* [Brief]
Each line from the beginning of the entries below through the line that includes "is peeled, with" must be returned exactly as given.

(Beginning of Extracted data)

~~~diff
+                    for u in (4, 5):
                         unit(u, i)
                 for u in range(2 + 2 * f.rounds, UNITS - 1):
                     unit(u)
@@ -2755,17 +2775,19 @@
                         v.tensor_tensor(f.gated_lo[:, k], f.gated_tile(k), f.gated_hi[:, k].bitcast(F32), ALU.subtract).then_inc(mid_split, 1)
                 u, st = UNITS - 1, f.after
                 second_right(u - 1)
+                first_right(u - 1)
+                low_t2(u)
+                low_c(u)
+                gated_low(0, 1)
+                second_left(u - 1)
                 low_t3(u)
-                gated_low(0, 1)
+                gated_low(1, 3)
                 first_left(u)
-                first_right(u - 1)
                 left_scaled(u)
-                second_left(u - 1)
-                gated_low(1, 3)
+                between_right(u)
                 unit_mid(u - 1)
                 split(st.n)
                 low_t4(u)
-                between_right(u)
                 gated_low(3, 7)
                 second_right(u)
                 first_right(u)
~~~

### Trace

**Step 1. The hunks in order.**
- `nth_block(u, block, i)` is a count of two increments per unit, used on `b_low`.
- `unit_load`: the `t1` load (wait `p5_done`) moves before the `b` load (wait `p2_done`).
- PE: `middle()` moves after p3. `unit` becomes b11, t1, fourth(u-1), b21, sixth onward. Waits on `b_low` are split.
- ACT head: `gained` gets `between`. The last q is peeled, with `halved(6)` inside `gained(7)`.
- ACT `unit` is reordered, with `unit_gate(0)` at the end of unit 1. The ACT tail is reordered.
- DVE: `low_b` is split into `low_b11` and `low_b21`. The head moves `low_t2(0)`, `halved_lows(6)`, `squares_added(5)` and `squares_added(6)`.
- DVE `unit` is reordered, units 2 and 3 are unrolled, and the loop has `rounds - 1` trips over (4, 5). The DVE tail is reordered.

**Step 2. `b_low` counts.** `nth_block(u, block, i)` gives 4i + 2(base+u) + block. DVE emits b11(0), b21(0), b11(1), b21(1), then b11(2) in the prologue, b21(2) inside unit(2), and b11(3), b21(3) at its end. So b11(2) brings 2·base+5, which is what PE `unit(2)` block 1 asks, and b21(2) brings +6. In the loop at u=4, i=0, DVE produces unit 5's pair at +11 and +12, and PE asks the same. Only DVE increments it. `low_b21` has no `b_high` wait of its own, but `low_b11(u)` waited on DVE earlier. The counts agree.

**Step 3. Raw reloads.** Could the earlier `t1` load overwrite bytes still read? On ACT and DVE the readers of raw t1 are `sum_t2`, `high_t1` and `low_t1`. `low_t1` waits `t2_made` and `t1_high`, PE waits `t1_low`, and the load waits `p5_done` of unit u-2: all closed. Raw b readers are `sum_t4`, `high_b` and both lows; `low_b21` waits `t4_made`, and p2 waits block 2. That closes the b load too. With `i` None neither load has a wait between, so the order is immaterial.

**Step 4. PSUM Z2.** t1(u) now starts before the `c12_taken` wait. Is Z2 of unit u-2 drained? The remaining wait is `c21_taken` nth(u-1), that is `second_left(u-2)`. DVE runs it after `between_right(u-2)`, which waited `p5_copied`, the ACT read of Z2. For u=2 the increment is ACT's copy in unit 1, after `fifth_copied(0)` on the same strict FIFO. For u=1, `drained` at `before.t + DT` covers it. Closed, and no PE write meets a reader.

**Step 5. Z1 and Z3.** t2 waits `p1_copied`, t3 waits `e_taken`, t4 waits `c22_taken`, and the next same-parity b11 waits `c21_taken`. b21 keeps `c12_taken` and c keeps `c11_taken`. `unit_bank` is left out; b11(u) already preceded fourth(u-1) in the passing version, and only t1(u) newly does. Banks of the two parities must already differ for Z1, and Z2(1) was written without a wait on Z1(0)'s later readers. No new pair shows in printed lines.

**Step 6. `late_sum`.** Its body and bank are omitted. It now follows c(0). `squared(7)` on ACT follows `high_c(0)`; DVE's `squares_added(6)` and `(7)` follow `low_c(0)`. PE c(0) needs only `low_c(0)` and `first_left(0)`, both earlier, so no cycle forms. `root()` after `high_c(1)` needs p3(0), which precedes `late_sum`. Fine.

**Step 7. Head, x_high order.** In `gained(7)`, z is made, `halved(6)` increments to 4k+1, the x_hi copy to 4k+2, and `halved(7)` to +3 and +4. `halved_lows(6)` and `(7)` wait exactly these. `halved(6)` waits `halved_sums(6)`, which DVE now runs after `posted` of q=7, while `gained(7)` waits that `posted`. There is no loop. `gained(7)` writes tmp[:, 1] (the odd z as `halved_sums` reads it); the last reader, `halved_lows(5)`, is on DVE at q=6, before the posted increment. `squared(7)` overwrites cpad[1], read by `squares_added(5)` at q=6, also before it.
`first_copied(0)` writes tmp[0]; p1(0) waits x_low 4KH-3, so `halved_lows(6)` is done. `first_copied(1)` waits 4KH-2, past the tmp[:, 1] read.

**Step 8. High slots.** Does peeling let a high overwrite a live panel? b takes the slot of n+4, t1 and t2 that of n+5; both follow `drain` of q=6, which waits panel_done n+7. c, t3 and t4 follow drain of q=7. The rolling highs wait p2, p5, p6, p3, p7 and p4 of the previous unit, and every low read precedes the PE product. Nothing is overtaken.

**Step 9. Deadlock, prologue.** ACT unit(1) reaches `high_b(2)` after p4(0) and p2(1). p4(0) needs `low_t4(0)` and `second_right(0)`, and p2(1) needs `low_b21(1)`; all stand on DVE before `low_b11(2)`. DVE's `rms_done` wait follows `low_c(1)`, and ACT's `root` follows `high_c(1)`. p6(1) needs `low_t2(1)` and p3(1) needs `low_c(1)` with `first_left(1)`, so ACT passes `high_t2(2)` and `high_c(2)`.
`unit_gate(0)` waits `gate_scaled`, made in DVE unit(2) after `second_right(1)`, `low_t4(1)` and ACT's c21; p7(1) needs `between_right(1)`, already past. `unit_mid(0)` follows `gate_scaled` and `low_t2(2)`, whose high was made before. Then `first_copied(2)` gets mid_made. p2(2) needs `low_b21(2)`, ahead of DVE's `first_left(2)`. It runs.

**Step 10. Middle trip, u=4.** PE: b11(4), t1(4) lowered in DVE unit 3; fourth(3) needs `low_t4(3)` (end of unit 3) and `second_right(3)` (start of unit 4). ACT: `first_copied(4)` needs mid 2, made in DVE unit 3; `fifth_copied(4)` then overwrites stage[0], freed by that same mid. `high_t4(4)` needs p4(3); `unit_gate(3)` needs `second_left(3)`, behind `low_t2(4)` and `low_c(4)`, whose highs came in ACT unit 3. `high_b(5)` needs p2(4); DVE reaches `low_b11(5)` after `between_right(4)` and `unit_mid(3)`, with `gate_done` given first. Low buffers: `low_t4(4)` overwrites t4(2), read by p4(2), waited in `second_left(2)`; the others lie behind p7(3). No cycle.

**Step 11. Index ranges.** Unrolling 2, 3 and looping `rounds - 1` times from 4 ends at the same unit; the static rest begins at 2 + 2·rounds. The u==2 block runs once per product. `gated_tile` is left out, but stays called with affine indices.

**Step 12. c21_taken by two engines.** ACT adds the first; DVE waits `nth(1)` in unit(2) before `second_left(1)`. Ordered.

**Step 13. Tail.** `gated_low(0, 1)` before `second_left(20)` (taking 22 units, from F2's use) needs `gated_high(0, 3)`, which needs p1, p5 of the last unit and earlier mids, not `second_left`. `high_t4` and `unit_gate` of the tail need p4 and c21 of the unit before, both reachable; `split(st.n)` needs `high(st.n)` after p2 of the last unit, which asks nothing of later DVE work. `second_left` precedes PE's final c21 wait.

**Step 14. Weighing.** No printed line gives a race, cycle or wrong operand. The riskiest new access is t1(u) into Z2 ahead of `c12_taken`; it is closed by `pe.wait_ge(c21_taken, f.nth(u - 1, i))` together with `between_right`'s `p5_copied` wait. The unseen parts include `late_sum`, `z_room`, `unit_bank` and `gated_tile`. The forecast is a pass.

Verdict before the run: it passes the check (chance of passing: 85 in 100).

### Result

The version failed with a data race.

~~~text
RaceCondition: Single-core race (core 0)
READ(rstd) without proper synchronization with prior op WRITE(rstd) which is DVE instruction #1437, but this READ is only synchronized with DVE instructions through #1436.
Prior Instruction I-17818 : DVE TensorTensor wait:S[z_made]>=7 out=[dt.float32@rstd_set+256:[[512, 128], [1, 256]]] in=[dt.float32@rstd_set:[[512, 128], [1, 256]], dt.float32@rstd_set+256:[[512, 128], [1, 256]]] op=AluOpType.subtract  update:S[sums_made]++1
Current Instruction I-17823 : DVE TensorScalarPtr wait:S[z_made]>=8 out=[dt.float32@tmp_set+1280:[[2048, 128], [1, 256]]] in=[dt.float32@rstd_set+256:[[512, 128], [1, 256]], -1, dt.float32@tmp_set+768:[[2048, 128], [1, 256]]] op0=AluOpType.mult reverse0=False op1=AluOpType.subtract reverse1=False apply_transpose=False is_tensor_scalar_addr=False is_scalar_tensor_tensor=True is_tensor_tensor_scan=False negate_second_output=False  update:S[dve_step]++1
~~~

(End of Extracted data)

* [Result below]
~~~diff
+                    for u in (4, 5):
                         unit(u, i)
                 for u in range(2 + 2 * f.rounds, UNITS - 1):
                     unit(u)
@@ -2755,17 +2775,19 @@
                         v.tensor_tensor(f.gated_lo[:, k], f.gated_tile(k), f.gated_hi[:, k].bitcast(F32), ALU.subtract).then_inc(mid_split, 1)
                 u, st = UNITS - 1, f.after
                 second_right(u - 1)
+                first_right(u - 1)
+                low_t2(u)
+                low_c(u)
+                gated_low(0, 1)
+                second_left(u - 1)
                 low_t3(u)
-                gated_low(0, 1)
+                gated_low(1, 3)
                 first_left(u)
-                first_right(u - 1)
                 left_scaled(u)
-                second_left(u - 1)
-                gated_low(1, 3)
+                between_right(u)
                 unit_mid(u - 1)
                 split(st.n)
                 low_t4(u)
-                between_right(u)
                 gated_low(3, 7)
                 second_right(u)
                 first_right(u)
~~~

### Trace

**Step 1. The hunks in order.**
- `nth_block(u, block, i)` is a count of two increments per unit, used on `b_low`.
- `unit_load`: the `t1` load (wait `p5_done`) moves before the `b` load (wait `p2_done`).
- PE: `middle()` moves after p3. `unit` becomes b11, t1, fourth(u-1), b21, sixth onward. Waits on `b_low` are split.
- ACT head: `gained` gets `between`. The last q is peeled, with `halved(6)` inside `gained(7)`.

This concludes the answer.